Reply with one number, the count of lines below that contain the string "Trainium".

DATA LISTING

-.-.-

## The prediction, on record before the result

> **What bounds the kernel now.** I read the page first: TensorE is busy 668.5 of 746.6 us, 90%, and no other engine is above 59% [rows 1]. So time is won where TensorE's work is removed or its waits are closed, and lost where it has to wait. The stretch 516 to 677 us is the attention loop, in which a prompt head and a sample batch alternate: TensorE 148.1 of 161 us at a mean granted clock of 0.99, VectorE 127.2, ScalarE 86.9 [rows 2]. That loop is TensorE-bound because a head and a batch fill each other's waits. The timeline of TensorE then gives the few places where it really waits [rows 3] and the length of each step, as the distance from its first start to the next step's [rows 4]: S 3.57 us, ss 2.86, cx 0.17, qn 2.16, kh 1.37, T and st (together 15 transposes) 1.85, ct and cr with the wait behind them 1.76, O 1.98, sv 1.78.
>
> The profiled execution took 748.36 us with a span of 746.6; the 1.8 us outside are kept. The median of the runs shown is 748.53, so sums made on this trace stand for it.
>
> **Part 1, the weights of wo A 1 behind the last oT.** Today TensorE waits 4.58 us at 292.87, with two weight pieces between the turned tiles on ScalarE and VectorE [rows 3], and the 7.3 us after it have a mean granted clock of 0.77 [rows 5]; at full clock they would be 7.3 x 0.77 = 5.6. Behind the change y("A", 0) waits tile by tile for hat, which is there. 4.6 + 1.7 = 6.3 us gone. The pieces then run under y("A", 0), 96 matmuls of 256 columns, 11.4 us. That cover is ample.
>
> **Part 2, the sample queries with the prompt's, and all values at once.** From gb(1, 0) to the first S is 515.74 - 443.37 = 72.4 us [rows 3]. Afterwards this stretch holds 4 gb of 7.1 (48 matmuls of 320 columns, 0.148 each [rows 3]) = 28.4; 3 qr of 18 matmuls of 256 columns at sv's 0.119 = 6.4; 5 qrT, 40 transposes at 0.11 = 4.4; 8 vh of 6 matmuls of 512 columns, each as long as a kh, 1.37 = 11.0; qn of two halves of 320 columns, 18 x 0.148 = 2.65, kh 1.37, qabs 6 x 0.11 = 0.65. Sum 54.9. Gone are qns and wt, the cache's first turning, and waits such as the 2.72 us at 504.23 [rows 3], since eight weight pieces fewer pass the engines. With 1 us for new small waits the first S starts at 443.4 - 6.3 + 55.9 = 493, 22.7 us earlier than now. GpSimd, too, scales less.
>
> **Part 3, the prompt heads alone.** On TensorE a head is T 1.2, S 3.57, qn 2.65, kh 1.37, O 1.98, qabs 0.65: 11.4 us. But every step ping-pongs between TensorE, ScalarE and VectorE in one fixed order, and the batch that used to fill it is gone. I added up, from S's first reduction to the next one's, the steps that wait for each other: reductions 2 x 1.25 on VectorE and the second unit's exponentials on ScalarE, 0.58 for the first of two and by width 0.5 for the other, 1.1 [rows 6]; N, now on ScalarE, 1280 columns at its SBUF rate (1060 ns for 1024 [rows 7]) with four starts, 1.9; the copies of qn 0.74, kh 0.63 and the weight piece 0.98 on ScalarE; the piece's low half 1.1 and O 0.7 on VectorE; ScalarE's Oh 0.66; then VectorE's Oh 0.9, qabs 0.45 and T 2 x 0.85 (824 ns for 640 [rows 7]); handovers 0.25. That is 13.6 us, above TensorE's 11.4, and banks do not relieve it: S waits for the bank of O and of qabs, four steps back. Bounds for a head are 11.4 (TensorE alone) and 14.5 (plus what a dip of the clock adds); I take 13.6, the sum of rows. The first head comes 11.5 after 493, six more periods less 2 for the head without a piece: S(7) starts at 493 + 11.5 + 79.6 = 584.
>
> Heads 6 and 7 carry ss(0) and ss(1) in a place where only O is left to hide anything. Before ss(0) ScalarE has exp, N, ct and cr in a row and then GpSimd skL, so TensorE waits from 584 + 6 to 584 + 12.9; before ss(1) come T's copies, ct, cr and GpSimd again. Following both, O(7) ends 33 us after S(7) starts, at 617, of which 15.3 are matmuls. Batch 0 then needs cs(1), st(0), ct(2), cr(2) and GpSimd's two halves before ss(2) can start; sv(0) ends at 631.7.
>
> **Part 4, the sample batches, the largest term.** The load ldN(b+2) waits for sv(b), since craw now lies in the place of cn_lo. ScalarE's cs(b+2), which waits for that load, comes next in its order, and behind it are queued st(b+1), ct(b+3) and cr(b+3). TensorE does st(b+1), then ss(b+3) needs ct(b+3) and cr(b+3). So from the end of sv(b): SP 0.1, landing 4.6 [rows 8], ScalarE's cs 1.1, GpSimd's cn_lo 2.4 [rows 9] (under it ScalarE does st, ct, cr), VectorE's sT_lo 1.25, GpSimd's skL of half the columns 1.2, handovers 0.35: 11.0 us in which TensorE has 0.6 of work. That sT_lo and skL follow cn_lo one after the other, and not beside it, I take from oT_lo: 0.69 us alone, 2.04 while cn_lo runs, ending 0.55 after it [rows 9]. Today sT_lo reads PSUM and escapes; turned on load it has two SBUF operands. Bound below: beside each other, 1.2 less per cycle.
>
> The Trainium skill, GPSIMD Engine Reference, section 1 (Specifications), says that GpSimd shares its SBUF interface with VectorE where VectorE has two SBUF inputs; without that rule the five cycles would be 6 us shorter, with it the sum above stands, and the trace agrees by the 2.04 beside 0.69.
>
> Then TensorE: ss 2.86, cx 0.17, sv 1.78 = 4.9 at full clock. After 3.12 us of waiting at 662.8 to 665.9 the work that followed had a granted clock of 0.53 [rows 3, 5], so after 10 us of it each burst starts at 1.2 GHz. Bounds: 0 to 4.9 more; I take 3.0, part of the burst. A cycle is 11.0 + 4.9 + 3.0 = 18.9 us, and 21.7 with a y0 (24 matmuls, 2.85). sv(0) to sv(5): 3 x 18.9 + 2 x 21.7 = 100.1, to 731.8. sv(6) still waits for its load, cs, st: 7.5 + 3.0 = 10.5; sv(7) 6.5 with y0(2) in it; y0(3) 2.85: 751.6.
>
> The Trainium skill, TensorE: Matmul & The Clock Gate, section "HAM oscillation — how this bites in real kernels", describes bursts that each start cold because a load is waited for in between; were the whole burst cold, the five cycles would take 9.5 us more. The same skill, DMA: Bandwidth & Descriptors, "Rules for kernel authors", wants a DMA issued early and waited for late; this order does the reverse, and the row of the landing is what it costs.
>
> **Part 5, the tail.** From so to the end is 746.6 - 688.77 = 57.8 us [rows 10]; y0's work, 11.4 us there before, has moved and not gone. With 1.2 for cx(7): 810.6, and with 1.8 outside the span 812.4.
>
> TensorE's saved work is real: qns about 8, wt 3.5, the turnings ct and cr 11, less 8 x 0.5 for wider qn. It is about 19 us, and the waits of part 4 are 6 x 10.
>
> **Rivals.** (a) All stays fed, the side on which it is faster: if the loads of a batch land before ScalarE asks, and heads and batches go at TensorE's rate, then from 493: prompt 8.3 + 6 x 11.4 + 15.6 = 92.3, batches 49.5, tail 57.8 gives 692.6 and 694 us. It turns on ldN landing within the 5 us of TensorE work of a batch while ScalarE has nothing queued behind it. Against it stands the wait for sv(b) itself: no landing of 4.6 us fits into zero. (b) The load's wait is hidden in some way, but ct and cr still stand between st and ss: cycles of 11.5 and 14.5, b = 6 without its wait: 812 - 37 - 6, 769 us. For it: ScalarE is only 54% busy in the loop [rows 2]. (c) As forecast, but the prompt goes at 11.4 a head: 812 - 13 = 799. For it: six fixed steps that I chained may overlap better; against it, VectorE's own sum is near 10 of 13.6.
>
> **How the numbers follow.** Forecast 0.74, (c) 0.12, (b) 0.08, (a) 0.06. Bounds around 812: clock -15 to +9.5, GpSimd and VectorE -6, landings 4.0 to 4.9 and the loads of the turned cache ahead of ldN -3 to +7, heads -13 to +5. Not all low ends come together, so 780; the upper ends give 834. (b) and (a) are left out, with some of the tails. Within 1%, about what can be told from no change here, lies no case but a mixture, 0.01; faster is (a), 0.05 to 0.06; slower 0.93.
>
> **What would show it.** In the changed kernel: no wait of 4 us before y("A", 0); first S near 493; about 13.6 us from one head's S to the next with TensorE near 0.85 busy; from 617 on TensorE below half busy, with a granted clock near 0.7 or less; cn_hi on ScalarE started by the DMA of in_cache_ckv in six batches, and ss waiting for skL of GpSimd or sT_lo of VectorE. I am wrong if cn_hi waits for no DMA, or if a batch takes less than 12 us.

-.-.-

RESPONSE
2